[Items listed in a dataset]
_ _ _
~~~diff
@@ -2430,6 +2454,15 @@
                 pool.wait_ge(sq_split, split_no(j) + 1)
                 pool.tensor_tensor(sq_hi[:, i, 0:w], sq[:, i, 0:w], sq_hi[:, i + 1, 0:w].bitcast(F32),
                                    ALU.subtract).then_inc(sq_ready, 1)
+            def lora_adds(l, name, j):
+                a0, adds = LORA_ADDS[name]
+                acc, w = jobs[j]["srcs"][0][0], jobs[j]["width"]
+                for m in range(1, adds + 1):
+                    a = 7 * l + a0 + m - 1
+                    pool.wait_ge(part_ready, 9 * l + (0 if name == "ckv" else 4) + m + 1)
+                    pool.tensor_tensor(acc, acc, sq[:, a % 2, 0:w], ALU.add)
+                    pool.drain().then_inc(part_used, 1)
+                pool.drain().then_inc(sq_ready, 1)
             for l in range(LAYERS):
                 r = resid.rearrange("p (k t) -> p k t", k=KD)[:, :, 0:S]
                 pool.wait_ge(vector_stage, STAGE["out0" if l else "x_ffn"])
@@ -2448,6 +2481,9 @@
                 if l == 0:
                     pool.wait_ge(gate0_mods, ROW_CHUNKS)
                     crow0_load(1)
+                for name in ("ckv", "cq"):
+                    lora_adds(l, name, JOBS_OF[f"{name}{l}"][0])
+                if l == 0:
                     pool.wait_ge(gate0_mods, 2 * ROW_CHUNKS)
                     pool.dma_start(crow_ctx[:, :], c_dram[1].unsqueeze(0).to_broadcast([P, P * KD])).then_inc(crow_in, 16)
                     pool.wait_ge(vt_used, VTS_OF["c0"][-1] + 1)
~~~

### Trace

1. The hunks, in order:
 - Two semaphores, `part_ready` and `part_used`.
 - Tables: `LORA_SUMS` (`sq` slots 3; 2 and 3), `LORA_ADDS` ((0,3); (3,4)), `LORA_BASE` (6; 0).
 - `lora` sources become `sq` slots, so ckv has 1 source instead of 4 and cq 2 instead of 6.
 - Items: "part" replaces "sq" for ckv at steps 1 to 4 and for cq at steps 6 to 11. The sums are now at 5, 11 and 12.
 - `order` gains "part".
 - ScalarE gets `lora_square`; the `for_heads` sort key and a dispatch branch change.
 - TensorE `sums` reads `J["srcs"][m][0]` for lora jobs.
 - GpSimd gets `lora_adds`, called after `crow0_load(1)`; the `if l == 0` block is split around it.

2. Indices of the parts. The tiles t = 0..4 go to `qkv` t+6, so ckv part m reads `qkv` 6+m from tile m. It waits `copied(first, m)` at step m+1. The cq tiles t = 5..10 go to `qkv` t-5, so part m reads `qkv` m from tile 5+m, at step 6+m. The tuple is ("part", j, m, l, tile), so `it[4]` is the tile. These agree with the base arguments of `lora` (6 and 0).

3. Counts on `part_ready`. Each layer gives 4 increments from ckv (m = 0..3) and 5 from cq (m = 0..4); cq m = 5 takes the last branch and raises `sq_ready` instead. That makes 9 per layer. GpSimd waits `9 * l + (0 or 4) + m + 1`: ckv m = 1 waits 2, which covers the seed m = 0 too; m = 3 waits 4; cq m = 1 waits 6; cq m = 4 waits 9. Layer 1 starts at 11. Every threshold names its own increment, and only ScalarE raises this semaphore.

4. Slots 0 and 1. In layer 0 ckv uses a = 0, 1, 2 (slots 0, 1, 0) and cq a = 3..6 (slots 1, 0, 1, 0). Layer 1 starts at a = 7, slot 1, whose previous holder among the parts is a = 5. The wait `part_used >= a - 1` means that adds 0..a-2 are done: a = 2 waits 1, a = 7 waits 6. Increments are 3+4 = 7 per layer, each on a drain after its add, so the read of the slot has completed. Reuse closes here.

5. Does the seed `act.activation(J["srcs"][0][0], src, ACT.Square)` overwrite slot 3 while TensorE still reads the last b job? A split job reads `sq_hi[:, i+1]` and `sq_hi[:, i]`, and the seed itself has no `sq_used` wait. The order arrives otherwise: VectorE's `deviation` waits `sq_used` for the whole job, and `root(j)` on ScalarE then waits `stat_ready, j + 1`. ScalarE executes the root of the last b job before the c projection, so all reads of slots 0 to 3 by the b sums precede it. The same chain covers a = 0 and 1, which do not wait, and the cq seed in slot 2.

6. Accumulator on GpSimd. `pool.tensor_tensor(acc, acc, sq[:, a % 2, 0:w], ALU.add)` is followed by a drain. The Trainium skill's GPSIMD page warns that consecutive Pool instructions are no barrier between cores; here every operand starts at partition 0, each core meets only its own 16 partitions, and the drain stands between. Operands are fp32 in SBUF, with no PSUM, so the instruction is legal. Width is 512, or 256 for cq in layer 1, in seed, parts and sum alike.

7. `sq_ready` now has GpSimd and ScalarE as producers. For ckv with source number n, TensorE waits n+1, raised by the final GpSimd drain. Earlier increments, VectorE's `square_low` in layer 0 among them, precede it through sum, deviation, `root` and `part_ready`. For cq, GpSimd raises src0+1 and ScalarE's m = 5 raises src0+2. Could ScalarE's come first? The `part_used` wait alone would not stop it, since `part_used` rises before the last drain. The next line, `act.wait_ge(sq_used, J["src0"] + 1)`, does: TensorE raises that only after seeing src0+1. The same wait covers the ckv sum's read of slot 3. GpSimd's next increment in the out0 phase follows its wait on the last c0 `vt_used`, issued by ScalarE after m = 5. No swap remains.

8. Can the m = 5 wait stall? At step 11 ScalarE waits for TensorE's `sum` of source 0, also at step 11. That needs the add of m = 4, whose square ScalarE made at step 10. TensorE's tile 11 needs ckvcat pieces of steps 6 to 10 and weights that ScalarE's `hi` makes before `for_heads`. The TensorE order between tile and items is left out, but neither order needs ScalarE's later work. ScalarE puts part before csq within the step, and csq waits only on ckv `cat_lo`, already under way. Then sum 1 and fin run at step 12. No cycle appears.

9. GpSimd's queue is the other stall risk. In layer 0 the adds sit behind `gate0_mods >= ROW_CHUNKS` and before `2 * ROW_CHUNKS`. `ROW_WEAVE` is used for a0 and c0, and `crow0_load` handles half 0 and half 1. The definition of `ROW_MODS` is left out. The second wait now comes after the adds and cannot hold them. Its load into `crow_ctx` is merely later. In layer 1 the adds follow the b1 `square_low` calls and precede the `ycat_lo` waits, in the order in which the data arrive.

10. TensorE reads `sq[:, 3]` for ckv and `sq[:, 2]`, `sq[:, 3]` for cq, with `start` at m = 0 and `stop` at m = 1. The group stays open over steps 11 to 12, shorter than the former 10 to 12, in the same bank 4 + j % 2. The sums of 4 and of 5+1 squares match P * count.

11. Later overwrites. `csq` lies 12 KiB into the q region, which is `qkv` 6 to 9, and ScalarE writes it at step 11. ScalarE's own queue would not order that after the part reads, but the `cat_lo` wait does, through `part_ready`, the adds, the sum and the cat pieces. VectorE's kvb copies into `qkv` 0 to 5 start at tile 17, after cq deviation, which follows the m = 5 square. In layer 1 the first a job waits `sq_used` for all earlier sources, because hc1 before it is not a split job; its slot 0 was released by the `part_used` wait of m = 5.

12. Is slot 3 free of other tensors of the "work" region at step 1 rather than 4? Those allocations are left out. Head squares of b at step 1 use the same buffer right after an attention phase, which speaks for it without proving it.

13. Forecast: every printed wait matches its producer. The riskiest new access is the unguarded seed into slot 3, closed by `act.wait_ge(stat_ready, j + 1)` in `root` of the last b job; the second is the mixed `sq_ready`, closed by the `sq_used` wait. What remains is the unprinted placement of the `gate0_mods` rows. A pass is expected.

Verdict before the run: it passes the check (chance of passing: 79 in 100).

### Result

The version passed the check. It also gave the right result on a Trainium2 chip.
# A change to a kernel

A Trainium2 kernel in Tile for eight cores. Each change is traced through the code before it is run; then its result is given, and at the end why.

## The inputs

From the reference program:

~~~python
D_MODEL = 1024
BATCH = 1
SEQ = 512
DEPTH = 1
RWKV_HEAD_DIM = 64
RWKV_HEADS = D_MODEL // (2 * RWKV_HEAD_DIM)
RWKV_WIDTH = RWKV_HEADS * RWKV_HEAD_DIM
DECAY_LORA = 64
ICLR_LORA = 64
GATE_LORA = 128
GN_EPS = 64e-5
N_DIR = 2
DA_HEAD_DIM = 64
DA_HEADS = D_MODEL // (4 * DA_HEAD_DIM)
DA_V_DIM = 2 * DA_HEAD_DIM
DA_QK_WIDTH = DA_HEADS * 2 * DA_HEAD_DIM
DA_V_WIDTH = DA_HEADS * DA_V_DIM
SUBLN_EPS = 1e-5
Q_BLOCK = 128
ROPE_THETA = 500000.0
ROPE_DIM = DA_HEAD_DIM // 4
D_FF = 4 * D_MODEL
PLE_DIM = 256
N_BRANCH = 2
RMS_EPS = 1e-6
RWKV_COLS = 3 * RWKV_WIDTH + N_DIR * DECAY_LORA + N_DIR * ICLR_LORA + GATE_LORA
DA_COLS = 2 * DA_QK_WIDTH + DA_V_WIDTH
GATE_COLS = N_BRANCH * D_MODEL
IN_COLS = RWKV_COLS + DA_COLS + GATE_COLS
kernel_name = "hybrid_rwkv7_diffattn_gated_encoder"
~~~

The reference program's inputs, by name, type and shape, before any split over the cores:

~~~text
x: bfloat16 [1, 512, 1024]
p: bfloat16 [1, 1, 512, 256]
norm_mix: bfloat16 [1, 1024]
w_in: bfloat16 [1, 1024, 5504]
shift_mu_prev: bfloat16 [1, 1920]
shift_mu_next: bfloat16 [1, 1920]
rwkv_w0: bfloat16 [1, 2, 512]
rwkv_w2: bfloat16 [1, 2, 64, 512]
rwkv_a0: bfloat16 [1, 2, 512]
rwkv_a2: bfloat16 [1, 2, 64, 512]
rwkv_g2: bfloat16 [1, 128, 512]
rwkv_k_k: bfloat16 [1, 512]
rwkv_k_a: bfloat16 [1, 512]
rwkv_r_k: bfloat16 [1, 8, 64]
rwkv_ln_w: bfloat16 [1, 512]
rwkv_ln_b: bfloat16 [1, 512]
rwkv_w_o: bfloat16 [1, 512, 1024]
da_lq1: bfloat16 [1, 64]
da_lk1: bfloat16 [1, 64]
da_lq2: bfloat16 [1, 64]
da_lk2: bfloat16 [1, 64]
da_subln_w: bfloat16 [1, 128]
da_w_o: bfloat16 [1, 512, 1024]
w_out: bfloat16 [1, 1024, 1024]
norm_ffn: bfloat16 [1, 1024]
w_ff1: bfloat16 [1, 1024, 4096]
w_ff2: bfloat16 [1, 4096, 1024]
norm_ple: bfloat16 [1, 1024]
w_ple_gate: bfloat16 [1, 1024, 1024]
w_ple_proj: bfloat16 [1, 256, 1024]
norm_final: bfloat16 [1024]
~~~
_ _ _
Assigned task
In the lines above, find each one with "gets" and list it.

The answer
 - ScalarE gets `lora_square`; the `for_heads` sort key and a dispatch branch change.
 - GpSimd gets `lora_adds`, called after `crow0_load(1)`; the `if l == 0` block is split around it.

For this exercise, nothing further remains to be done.